What needs to be done. Across these entries, work out how many lines carry the string "rearrange", and give only that number.

Given records.

Content starts

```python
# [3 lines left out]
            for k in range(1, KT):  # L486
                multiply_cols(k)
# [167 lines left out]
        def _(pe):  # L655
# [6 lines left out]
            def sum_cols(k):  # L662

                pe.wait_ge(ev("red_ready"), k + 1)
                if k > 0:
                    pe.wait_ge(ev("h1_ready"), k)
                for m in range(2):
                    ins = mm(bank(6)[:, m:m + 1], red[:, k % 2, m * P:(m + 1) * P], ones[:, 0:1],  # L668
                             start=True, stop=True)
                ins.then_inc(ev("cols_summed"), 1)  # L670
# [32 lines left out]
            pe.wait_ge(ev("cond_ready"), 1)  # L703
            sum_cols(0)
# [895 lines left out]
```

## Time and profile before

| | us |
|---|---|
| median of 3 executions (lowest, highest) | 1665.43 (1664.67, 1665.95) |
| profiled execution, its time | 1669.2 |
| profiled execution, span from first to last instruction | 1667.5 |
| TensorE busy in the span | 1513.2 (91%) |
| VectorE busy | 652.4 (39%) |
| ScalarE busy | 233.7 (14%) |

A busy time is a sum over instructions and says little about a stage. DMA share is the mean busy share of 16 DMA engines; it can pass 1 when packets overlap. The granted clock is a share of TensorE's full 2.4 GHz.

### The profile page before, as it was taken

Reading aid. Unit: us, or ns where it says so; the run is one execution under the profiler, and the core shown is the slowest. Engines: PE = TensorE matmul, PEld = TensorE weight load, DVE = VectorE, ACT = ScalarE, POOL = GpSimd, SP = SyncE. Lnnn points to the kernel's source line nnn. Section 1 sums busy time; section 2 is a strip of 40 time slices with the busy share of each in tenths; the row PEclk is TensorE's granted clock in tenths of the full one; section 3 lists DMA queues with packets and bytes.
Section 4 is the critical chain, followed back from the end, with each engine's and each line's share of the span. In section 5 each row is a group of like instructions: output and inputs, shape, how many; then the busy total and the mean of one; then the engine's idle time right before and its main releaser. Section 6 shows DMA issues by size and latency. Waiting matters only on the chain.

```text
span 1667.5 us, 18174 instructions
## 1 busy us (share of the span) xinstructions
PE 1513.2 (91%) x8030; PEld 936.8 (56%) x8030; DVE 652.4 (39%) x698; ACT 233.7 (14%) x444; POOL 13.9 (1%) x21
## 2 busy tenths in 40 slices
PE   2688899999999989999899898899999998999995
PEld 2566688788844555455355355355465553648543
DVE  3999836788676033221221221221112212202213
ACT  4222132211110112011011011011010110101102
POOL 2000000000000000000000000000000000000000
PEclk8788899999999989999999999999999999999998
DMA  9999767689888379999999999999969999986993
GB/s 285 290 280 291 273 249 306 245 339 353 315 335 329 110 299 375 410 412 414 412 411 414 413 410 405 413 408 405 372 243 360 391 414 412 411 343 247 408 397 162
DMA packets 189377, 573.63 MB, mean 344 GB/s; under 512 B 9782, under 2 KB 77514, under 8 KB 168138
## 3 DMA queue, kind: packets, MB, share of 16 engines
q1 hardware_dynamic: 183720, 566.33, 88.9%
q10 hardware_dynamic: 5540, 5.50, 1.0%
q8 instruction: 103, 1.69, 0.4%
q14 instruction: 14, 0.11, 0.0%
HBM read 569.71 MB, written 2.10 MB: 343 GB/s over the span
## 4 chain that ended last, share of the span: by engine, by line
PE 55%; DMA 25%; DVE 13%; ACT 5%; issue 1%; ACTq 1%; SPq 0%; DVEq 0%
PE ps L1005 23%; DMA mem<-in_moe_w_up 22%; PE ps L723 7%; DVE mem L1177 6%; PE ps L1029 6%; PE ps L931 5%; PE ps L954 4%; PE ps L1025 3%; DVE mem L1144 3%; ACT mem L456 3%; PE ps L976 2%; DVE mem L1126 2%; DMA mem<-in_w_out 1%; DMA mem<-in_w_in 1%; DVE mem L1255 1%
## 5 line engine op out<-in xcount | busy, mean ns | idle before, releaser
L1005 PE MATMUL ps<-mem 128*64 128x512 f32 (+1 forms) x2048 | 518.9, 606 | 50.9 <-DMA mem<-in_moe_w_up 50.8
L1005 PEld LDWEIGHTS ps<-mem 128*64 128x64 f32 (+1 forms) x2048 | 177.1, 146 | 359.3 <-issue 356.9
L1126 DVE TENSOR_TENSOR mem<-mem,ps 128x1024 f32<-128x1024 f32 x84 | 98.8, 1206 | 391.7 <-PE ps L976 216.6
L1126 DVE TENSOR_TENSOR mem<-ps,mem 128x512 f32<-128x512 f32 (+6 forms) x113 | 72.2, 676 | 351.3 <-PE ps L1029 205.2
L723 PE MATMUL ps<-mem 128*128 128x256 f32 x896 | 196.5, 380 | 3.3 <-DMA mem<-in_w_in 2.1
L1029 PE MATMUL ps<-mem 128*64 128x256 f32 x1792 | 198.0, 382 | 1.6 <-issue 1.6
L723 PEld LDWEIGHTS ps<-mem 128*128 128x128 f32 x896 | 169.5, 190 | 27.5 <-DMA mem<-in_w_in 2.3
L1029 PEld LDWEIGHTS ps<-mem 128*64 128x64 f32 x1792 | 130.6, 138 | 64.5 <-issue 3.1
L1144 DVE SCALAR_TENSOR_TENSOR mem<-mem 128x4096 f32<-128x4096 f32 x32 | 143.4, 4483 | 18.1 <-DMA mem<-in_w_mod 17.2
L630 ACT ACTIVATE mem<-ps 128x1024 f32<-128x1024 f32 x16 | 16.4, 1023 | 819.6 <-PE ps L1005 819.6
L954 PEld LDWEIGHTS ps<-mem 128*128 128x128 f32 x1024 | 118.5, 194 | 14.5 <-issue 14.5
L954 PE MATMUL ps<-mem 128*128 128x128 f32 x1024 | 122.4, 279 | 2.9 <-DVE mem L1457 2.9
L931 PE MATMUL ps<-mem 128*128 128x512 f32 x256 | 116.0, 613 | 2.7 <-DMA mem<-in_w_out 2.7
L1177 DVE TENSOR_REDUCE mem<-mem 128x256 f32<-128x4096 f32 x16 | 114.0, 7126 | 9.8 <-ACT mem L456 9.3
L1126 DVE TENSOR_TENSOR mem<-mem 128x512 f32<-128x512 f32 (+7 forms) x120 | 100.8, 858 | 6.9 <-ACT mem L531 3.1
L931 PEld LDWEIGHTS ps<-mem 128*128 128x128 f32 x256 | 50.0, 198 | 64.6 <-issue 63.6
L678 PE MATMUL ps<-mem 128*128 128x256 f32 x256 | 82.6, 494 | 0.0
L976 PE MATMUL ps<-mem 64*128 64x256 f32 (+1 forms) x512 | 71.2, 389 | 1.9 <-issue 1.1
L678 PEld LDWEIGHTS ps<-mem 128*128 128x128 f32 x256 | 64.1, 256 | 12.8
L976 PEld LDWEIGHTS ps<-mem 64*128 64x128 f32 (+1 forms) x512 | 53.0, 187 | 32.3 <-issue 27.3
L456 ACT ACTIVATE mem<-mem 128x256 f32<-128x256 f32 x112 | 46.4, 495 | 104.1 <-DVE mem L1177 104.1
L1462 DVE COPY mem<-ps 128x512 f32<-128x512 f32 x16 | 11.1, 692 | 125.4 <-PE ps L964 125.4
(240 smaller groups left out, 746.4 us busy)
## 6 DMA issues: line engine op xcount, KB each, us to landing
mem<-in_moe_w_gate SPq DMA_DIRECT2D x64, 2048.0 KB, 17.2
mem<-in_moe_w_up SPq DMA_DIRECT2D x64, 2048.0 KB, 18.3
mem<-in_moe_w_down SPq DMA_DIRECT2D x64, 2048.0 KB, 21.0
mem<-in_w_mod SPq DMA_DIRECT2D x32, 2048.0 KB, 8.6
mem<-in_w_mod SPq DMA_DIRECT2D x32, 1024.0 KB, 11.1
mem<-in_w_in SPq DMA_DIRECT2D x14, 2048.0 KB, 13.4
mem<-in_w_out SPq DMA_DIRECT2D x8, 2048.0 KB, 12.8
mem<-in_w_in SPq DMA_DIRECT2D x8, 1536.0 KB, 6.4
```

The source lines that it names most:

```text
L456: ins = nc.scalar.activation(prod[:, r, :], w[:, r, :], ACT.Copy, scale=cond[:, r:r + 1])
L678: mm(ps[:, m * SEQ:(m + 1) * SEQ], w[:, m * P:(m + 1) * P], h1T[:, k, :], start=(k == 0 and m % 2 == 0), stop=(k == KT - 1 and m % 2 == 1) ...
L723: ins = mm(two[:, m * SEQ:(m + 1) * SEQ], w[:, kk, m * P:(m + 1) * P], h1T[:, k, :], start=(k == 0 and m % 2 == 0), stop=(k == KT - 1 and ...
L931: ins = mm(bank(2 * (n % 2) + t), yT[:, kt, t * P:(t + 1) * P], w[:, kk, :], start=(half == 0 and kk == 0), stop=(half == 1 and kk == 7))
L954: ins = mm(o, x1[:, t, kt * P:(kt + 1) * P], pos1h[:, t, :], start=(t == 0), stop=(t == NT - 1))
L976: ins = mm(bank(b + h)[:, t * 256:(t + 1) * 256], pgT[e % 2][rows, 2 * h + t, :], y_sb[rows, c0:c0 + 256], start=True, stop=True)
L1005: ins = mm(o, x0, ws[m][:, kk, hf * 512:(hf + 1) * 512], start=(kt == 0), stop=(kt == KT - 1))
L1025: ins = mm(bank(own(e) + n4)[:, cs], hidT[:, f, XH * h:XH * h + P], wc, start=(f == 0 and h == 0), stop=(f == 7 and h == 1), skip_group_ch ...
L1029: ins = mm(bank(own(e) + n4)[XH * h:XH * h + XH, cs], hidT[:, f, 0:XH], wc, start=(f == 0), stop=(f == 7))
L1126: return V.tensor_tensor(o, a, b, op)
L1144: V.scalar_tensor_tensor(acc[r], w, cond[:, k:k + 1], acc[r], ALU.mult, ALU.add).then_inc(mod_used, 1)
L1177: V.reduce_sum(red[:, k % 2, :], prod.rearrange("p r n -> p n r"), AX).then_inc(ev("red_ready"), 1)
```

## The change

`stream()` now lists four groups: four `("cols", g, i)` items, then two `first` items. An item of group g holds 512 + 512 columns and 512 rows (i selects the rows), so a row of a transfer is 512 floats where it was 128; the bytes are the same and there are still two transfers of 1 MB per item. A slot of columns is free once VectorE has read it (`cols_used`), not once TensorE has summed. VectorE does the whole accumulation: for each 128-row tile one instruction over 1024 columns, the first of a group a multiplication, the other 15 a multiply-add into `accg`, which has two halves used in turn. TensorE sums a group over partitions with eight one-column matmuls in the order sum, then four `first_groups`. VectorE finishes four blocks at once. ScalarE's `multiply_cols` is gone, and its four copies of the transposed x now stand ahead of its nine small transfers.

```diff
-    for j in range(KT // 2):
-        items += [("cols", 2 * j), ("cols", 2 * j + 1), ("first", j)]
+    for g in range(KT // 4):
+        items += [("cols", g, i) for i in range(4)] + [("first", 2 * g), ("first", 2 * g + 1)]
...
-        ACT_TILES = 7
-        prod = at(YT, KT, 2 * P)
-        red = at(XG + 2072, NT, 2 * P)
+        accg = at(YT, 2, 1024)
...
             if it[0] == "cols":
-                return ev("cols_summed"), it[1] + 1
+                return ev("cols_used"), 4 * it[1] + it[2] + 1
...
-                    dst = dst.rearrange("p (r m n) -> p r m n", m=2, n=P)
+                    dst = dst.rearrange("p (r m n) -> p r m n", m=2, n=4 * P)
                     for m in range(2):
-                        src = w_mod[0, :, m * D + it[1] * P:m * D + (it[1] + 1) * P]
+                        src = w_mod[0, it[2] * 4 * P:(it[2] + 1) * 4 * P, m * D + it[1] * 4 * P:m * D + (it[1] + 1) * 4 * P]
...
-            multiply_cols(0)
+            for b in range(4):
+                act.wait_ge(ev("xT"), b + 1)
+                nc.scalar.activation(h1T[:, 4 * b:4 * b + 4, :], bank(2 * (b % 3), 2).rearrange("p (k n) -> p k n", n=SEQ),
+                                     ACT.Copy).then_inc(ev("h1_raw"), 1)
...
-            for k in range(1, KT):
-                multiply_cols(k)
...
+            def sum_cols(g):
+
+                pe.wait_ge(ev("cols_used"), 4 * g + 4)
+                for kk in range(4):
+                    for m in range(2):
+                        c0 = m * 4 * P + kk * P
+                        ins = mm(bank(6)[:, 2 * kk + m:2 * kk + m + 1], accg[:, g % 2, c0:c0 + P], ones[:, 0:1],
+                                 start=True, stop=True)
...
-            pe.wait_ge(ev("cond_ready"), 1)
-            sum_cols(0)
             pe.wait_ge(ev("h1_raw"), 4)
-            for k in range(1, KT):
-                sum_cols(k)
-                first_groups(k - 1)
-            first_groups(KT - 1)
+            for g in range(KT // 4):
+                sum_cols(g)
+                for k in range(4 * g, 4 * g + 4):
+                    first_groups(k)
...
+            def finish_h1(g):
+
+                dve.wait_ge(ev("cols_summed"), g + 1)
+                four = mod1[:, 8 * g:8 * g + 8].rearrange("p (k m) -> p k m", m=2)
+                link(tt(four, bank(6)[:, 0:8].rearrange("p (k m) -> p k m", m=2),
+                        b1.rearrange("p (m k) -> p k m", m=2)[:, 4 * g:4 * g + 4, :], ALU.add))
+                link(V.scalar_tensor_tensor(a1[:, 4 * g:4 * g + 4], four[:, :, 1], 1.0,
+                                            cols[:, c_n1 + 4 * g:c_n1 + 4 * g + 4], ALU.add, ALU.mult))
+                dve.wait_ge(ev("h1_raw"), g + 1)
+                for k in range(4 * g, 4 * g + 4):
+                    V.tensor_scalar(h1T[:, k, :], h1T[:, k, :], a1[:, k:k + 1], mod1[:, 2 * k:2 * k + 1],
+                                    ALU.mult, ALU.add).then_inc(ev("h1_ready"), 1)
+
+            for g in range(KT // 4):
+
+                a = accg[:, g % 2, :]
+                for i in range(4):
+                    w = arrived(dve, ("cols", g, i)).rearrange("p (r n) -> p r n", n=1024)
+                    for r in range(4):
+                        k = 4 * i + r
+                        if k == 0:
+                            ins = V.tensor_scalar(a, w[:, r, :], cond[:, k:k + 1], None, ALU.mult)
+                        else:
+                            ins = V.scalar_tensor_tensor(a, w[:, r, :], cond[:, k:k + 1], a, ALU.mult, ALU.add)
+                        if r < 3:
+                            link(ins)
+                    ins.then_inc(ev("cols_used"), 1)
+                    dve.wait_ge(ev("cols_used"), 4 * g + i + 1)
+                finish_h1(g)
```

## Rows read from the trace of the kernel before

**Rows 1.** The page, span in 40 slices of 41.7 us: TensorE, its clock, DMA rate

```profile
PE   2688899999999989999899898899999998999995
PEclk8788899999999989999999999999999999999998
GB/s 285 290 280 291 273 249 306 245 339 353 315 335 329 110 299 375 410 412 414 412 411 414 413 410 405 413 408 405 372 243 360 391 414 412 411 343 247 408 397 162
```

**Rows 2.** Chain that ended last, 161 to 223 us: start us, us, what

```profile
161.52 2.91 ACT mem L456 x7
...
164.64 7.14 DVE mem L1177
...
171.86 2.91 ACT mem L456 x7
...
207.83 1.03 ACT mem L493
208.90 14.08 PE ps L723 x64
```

Content ends

Result for this exercise. 8